**Exercise requirements**: Only the lines below between the ones containing "- w_hi[b%3]: ACT" and "- esilu: two", inclusive, are to be reproduced, each exactly as it stands.

= = = = = = =

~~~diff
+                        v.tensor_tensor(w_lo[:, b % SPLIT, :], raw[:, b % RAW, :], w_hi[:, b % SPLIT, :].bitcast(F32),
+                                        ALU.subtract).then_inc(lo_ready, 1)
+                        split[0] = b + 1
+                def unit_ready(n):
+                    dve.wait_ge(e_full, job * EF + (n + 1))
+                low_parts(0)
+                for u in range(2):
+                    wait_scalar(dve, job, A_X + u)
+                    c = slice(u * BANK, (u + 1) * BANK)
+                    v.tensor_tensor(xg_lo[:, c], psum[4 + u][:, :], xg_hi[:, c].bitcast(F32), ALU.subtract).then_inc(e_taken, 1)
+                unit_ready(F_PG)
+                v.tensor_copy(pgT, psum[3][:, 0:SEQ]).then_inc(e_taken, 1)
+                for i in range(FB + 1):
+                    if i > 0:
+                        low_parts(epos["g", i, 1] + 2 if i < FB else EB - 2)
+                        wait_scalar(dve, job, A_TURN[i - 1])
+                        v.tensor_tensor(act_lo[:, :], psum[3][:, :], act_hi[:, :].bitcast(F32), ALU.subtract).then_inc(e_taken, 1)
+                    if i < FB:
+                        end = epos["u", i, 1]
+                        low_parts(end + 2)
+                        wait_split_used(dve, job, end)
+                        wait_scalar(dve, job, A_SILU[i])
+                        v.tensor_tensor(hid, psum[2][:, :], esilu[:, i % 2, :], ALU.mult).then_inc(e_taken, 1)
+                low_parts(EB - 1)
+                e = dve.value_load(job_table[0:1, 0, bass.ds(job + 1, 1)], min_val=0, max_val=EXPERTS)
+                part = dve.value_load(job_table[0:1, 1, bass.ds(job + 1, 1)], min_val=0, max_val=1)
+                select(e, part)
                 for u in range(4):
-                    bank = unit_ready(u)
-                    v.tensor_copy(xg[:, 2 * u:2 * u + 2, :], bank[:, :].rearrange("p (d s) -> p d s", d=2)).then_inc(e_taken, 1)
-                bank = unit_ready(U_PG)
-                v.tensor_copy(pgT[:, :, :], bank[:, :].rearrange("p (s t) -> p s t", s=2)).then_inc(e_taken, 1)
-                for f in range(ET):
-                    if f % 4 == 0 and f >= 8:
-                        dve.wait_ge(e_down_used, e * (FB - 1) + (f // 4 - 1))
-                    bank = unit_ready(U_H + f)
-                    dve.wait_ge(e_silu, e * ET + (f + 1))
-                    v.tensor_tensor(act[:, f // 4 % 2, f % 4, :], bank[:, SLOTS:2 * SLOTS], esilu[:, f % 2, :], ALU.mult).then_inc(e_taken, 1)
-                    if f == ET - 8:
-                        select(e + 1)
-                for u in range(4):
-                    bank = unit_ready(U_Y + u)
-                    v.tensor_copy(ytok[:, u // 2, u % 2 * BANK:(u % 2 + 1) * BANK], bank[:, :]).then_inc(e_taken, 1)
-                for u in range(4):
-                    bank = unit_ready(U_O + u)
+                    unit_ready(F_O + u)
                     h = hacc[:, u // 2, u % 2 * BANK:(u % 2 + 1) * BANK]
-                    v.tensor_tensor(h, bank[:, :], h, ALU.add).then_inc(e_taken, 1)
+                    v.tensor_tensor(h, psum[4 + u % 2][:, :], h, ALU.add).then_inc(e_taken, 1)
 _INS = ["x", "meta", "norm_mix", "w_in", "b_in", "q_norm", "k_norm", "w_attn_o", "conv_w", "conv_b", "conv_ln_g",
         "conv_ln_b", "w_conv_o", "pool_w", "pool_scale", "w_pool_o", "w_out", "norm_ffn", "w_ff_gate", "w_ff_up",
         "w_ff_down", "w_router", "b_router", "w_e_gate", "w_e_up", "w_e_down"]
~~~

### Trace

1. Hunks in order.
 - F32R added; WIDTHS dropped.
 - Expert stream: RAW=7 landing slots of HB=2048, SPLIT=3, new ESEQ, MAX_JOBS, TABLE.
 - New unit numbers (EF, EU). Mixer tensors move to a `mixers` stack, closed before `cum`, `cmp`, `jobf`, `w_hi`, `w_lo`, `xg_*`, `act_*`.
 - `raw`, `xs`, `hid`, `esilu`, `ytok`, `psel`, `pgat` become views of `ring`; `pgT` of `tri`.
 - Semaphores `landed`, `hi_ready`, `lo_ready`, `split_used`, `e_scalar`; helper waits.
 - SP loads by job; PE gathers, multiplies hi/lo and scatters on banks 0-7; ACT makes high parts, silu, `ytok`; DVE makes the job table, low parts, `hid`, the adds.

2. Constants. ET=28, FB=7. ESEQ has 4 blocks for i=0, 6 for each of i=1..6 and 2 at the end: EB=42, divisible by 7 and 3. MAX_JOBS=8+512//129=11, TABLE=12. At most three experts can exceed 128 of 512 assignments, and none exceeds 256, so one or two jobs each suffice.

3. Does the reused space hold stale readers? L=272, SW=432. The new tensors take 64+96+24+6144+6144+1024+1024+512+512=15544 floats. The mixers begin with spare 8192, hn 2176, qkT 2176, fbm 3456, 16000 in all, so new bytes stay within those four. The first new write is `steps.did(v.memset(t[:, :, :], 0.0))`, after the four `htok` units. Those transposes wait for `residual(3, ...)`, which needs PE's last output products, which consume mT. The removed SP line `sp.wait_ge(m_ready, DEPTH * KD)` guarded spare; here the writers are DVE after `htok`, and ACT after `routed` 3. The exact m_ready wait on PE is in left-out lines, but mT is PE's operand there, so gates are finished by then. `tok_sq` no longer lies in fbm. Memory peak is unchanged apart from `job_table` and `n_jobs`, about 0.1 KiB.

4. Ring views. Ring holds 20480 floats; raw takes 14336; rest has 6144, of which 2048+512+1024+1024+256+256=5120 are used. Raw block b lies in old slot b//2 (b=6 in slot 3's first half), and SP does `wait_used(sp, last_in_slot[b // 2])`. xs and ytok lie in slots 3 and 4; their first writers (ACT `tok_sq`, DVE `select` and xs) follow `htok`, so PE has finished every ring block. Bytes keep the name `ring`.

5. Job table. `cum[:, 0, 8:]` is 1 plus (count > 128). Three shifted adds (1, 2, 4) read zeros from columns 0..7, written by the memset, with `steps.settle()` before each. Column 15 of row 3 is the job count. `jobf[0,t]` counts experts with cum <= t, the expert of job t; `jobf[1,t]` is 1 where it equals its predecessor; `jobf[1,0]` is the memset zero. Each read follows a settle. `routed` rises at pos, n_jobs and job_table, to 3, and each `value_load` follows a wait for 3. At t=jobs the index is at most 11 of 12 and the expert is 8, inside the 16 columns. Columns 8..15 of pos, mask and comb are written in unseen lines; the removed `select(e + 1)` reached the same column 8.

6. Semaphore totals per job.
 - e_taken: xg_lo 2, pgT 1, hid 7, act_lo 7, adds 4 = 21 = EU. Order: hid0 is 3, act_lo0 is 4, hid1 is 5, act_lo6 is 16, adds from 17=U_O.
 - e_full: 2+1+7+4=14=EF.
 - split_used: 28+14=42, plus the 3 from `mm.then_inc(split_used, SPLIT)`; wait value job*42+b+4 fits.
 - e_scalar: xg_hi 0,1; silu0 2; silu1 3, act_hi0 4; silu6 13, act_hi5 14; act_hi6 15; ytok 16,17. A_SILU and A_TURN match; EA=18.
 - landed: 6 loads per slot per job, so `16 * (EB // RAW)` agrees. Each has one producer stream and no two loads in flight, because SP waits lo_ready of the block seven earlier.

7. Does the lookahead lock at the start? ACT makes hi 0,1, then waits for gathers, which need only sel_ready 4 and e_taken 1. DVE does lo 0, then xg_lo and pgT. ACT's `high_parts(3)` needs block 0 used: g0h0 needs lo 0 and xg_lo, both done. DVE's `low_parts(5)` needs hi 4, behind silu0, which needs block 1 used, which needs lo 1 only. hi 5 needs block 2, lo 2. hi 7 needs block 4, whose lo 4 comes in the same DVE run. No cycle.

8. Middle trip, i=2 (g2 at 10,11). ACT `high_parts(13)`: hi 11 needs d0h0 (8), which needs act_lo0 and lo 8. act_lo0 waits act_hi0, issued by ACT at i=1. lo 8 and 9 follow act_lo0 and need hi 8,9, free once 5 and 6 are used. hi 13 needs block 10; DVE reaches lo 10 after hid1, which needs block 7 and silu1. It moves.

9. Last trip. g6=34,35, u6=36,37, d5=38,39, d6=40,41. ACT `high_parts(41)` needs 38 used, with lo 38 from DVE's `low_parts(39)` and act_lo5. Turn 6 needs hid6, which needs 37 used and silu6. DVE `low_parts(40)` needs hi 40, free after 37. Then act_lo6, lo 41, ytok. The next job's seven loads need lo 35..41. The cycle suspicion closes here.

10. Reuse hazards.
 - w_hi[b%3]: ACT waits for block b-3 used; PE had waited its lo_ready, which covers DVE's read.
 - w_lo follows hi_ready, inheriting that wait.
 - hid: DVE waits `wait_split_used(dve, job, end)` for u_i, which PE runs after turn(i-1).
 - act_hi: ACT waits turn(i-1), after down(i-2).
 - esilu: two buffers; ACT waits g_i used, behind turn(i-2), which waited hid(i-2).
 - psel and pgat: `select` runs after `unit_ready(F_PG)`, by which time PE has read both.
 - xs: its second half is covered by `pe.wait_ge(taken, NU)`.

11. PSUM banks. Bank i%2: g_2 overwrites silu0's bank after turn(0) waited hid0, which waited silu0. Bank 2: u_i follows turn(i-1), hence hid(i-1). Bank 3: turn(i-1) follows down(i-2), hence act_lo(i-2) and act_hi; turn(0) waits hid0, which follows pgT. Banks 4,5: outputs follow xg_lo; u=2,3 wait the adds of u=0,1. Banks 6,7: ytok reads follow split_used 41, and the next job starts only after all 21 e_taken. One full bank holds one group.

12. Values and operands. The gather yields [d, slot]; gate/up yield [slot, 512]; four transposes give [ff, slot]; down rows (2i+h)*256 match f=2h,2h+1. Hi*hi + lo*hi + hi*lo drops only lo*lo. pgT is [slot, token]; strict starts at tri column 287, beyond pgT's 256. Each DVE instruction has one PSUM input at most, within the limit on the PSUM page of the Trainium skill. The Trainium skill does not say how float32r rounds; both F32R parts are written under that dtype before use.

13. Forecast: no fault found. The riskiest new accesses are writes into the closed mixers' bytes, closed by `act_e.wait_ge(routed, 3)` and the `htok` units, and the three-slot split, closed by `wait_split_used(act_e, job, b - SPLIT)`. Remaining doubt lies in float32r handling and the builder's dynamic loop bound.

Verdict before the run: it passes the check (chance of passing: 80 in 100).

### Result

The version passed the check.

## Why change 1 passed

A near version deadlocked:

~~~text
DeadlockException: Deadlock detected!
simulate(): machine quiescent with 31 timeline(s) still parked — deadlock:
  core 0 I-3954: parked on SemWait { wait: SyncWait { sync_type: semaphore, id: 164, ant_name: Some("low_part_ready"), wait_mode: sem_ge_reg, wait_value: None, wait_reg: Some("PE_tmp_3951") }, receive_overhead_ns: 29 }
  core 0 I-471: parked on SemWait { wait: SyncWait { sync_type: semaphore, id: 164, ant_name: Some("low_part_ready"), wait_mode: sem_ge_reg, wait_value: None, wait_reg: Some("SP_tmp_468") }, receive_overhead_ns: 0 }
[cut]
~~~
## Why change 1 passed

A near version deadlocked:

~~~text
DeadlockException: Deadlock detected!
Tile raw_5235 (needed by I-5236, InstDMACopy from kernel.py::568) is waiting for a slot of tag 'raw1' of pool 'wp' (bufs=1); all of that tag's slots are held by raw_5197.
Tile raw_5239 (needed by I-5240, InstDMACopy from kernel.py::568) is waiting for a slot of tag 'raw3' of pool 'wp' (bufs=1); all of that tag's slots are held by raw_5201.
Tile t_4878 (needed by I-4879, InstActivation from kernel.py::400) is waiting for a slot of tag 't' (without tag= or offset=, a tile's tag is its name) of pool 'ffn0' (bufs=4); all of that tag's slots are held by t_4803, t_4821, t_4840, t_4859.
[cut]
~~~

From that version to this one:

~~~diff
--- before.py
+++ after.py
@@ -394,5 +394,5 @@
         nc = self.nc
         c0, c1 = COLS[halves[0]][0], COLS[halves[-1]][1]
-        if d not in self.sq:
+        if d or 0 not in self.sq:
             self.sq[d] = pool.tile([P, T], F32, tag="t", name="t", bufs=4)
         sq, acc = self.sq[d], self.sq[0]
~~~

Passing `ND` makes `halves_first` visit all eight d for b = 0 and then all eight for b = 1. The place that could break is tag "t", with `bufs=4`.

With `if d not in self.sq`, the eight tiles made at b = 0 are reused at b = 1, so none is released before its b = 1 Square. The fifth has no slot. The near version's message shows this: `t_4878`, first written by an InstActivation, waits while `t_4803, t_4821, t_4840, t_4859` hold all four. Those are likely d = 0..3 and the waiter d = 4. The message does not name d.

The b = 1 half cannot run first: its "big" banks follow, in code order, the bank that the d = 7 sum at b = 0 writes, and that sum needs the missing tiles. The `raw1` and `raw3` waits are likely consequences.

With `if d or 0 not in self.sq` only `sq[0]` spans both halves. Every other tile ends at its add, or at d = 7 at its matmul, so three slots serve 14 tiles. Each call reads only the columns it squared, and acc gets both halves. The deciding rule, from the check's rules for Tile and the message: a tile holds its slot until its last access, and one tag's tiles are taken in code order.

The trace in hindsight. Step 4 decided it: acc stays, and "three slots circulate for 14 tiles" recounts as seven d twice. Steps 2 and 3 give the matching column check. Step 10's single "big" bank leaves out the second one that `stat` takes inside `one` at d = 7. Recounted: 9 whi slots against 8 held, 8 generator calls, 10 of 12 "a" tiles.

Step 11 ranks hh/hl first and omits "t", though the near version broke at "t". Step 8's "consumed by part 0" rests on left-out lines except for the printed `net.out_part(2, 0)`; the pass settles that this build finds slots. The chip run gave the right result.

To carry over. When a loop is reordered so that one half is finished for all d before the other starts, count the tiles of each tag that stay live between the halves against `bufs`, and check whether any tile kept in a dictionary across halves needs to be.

= = = = = = =

**Answer space**:
 - w_hi[b%3]: ACT waits for block b-3 used; PE had waited its lo_ready, which covers DVE's read.
 - w_lo follows hi_ready, inheriting that wait.
 - hid: DVE waits `wait_split_used(dve, job, end)` for u_i, which PE runs after turn(i-1).
 - act_hi: ACT waits turn(i-1), after down(i-2).
 - esilu: two buffers; ACT waits g_i used, behind turn(i-2), which waited hid(i-2).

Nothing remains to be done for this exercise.